=== RECORDS SUPPLIED ===
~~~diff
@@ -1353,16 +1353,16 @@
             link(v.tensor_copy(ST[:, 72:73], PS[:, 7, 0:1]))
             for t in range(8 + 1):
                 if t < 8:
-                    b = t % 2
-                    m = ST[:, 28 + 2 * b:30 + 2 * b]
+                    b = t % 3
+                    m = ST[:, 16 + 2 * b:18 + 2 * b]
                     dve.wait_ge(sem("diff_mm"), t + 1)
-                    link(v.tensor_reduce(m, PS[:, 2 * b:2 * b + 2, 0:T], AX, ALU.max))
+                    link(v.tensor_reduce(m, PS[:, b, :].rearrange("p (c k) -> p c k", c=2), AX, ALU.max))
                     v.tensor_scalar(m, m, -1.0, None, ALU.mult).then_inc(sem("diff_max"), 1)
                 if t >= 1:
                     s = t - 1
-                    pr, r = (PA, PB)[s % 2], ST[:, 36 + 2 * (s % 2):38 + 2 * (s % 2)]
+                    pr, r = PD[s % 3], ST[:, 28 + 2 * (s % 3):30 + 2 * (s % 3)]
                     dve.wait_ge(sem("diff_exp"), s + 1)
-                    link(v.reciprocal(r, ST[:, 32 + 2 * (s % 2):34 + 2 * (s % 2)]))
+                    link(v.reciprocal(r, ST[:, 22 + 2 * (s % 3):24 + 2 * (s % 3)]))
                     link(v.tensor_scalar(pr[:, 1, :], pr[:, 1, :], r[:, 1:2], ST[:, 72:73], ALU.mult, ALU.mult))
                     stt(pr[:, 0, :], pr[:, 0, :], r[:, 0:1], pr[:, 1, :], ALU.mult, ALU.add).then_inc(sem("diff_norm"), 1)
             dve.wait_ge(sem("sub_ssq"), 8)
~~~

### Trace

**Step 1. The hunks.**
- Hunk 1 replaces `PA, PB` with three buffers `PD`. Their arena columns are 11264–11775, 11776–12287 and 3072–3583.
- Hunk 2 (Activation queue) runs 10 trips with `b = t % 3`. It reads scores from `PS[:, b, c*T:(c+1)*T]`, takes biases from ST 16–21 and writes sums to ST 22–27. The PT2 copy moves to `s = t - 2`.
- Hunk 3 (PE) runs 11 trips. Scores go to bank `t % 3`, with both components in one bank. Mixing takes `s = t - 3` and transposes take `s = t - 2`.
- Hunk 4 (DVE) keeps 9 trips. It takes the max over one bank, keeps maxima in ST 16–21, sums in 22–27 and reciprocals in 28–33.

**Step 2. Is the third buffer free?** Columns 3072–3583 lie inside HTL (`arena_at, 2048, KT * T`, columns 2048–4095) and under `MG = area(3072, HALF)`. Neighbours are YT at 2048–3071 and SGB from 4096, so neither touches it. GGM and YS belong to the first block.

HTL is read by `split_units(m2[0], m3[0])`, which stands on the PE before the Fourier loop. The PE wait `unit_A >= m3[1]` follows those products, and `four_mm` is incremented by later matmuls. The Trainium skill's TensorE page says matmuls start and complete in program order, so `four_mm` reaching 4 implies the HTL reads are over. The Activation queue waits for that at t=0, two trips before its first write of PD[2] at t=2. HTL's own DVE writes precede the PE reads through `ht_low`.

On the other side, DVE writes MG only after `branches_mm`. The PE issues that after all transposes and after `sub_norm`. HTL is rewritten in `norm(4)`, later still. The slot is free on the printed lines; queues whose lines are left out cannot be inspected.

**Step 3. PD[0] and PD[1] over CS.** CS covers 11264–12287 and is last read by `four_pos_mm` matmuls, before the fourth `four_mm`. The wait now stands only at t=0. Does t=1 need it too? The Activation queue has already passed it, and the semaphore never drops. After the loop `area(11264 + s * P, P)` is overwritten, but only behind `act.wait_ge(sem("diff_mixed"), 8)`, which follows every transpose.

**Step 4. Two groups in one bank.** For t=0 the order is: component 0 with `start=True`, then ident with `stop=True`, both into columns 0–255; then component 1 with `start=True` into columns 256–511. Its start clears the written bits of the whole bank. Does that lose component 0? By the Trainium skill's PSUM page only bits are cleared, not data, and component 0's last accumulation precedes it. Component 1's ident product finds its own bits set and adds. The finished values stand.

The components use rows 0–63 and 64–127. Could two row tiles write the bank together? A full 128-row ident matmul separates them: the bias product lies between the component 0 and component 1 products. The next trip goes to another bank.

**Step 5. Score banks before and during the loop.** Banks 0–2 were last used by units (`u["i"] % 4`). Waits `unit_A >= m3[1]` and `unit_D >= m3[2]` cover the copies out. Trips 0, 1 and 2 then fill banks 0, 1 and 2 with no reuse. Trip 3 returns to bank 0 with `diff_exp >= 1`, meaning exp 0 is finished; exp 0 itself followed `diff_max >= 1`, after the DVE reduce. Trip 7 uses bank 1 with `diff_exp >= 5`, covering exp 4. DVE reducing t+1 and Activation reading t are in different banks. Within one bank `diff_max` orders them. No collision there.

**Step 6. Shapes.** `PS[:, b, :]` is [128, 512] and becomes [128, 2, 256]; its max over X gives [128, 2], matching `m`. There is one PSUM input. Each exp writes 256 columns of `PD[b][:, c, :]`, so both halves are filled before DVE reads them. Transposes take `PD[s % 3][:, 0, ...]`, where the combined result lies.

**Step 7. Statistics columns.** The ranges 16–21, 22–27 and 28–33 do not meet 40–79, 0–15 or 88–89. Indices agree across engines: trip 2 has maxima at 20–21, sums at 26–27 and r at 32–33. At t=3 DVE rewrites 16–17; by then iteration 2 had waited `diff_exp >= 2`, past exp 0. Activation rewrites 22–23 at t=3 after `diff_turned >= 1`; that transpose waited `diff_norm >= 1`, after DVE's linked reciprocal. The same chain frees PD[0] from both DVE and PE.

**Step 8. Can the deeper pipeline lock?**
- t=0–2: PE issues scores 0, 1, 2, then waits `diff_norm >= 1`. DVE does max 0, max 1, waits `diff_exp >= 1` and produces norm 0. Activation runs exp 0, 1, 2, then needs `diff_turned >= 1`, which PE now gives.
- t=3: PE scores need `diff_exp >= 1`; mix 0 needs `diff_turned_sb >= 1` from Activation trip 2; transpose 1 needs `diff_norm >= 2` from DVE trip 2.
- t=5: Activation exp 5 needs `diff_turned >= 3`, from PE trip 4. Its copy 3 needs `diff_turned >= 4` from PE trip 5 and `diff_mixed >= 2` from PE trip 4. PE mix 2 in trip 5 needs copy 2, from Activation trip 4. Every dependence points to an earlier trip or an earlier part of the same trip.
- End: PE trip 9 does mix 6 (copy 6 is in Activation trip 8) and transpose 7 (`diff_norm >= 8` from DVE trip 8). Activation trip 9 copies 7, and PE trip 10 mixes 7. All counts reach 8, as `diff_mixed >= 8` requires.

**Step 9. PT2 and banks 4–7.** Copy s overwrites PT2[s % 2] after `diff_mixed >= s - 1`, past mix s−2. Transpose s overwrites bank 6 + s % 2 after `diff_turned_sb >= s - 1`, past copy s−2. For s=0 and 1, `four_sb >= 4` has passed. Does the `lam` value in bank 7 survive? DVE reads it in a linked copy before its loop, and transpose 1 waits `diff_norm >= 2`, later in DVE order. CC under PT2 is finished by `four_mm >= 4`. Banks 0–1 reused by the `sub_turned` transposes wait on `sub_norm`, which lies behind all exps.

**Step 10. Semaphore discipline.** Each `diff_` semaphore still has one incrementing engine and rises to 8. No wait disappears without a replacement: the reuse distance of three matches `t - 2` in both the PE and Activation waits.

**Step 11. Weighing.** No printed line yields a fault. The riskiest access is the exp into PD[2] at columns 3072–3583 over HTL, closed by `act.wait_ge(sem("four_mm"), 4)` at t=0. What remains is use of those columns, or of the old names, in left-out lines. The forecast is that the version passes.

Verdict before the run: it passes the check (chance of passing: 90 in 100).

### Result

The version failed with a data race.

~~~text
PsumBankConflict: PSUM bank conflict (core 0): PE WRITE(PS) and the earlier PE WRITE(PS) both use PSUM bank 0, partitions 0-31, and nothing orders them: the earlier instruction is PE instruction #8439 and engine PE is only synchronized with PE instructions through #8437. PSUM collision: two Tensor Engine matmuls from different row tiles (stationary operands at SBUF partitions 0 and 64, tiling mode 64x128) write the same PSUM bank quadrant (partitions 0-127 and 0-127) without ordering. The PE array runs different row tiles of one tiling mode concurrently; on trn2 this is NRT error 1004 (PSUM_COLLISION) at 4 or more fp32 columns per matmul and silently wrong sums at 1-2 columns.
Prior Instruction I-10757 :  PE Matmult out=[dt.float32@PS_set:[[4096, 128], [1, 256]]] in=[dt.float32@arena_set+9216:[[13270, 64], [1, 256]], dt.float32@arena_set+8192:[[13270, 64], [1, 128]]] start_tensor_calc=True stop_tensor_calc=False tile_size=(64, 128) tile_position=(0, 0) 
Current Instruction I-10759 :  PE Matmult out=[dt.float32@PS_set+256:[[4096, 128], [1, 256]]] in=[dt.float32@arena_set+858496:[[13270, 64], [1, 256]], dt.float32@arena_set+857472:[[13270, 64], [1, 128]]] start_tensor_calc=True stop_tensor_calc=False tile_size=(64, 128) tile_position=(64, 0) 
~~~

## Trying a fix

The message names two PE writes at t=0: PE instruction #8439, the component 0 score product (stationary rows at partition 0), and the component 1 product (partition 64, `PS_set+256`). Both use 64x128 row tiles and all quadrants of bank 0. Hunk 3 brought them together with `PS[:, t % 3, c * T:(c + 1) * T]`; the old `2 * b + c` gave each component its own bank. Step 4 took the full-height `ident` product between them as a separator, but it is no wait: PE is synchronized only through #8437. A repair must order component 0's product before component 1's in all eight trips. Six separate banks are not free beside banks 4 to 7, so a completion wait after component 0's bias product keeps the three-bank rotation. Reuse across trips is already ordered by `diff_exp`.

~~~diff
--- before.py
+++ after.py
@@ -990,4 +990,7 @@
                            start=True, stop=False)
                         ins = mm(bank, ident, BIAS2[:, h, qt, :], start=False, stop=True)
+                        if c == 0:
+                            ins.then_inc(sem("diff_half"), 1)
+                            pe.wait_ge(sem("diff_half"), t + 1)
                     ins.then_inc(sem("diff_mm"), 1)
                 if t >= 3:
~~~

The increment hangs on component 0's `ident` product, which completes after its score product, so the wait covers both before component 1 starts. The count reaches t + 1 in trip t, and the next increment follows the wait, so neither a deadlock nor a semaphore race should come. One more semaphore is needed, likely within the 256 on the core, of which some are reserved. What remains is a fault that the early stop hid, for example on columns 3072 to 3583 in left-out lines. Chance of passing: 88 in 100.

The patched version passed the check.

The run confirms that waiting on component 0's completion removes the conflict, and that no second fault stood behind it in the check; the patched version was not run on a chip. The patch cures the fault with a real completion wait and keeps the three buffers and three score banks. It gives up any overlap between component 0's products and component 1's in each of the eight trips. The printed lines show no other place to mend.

=== WHAT TO WORK ON ===
State how many lines in the listing above contain "takes". Nothing else is needed.

=== TASK SOLUTION ===
3